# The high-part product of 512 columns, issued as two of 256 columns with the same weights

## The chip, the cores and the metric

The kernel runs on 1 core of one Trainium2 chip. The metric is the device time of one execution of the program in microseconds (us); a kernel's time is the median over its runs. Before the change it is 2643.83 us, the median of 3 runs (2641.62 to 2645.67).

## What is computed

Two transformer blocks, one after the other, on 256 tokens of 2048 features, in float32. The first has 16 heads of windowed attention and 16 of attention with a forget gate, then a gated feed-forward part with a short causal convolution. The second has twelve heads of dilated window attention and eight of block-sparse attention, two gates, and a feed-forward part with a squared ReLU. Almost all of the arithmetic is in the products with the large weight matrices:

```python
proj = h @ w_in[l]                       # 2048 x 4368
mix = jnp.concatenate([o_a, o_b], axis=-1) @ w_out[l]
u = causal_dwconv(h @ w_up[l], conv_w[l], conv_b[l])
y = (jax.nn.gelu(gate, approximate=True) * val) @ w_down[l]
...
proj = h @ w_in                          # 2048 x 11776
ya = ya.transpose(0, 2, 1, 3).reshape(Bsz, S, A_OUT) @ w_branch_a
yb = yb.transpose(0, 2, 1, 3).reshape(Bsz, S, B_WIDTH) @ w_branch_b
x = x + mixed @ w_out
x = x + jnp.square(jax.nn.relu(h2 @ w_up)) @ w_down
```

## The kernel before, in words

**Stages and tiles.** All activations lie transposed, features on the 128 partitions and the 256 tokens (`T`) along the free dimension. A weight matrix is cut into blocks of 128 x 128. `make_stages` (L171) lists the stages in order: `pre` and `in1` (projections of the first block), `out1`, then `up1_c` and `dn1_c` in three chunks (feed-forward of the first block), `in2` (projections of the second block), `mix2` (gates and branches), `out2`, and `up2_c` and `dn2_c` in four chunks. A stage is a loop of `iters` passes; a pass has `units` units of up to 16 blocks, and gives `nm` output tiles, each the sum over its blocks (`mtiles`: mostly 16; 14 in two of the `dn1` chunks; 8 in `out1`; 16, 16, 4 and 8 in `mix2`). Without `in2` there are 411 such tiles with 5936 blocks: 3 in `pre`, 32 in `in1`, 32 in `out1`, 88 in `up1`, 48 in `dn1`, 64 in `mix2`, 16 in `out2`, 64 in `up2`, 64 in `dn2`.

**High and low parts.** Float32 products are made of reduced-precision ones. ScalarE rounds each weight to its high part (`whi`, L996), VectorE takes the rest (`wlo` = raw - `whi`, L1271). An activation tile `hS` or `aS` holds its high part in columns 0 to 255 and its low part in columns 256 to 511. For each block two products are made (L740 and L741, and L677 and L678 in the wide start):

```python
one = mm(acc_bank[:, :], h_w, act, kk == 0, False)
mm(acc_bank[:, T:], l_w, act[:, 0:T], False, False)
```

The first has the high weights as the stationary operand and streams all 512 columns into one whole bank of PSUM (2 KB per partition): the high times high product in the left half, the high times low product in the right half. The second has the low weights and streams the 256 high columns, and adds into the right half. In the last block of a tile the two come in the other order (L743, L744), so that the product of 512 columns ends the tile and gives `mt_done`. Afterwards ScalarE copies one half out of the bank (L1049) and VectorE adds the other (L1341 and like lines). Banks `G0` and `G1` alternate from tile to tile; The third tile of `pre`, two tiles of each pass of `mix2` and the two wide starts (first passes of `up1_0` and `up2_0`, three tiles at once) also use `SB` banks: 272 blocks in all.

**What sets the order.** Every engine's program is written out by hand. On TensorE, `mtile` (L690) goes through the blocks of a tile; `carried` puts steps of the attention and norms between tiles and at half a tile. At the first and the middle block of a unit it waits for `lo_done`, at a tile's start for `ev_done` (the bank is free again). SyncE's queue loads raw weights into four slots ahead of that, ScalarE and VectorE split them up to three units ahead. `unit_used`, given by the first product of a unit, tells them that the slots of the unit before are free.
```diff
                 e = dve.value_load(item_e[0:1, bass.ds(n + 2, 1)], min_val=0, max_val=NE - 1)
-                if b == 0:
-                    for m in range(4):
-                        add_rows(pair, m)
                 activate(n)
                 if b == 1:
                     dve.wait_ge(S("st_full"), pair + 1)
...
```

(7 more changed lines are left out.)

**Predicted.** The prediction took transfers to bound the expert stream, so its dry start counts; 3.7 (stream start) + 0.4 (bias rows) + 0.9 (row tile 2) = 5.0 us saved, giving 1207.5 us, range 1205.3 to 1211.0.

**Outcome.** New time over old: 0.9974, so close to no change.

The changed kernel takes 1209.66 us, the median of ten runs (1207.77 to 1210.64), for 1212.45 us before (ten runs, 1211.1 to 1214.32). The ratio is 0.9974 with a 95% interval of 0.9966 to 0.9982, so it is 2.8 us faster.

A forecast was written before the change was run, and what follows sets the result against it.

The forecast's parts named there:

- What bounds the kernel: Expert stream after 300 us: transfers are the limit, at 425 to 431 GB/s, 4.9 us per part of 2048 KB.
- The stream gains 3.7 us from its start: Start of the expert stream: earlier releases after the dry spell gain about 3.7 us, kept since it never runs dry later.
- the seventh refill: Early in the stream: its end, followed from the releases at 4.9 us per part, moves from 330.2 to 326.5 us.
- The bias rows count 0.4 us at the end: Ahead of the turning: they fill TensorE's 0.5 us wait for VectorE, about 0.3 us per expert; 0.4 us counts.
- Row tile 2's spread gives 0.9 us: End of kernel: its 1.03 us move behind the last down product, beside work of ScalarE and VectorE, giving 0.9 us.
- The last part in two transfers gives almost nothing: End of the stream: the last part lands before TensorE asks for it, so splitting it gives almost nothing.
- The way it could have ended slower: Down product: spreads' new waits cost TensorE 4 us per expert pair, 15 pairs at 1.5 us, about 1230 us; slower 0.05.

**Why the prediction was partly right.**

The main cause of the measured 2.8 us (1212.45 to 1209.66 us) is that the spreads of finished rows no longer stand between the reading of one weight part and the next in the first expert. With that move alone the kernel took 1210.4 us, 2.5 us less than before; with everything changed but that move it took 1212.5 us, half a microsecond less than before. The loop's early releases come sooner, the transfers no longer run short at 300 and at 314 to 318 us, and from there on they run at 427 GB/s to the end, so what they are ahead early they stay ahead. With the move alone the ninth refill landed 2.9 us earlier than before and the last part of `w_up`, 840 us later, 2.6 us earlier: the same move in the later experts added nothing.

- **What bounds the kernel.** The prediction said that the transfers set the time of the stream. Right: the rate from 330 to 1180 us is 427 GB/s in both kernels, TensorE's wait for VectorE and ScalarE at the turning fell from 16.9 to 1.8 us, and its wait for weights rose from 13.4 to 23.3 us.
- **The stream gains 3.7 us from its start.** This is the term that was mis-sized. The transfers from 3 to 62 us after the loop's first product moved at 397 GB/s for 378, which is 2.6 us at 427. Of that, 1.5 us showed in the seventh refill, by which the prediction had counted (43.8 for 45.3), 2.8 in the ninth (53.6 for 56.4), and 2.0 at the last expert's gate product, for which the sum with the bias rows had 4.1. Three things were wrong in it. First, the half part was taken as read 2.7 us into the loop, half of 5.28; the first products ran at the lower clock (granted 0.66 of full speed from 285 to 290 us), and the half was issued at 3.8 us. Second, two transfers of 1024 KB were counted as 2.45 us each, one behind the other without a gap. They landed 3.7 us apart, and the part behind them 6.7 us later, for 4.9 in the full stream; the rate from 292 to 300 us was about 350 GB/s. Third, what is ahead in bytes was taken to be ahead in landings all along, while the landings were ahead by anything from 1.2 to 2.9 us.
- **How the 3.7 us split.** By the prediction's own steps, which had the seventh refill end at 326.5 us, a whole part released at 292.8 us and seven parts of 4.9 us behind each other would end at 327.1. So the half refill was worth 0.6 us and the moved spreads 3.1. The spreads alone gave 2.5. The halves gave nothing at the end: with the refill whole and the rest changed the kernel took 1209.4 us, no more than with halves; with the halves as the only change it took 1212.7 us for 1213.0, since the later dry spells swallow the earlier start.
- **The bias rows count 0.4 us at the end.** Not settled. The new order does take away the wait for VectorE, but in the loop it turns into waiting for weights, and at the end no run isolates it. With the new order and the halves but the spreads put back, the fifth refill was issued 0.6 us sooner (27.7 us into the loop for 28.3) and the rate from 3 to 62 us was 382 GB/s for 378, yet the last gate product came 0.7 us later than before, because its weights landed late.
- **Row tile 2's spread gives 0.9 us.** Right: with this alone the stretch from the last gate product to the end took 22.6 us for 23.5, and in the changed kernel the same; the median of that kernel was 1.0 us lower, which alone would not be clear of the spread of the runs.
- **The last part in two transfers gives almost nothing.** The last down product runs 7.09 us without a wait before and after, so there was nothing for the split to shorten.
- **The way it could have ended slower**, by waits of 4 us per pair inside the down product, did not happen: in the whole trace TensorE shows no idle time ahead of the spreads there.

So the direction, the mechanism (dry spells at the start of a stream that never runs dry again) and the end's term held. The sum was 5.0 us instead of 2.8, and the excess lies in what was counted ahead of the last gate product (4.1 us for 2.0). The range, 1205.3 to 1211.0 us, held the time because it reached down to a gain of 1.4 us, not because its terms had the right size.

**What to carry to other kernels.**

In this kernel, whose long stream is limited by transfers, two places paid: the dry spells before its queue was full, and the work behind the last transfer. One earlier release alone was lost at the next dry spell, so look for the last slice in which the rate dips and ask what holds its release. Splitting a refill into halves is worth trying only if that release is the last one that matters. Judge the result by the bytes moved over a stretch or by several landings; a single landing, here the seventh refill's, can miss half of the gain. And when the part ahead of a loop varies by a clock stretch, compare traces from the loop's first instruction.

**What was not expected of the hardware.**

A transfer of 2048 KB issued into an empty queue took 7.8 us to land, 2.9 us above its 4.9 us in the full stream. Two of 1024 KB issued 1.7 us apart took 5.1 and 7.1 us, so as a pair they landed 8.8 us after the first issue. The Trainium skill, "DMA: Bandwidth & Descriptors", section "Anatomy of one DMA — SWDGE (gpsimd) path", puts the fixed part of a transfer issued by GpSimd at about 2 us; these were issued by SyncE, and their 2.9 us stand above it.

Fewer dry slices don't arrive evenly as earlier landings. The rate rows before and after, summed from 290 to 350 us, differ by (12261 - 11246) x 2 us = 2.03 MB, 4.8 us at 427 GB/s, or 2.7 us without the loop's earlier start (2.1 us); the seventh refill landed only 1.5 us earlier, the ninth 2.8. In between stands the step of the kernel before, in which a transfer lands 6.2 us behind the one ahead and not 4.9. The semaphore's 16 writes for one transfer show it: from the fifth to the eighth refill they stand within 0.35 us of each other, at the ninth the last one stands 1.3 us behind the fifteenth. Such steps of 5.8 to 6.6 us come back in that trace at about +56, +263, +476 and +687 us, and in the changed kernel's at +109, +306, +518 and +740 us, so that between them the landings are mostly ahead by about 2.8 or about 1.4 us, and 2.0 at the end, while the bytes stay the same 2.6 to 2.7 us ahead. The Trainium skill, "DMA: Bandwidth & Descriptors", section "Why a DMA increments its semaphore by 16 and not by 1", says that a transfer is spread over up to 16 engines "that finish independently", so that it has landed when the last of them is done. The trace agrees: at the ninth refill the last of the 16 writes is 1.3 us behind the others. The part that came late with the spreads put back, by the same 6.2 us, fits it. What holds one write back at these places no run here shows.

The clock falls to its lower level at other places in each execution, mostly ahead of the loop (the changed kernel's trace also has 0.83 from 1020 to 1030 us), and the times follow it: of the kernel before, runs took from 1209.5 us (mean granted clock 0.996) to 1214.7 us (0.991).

■ ■ ■ ■ ■ ■ ■

▶ [ACTIVITY]:
Determine which lines above include the word "forecast", and report those lines in full.

▶ [OUTPUT BELOW]:
A forecast was written before the change was run, and what follows sets the result against it.
The forecast's parts named there:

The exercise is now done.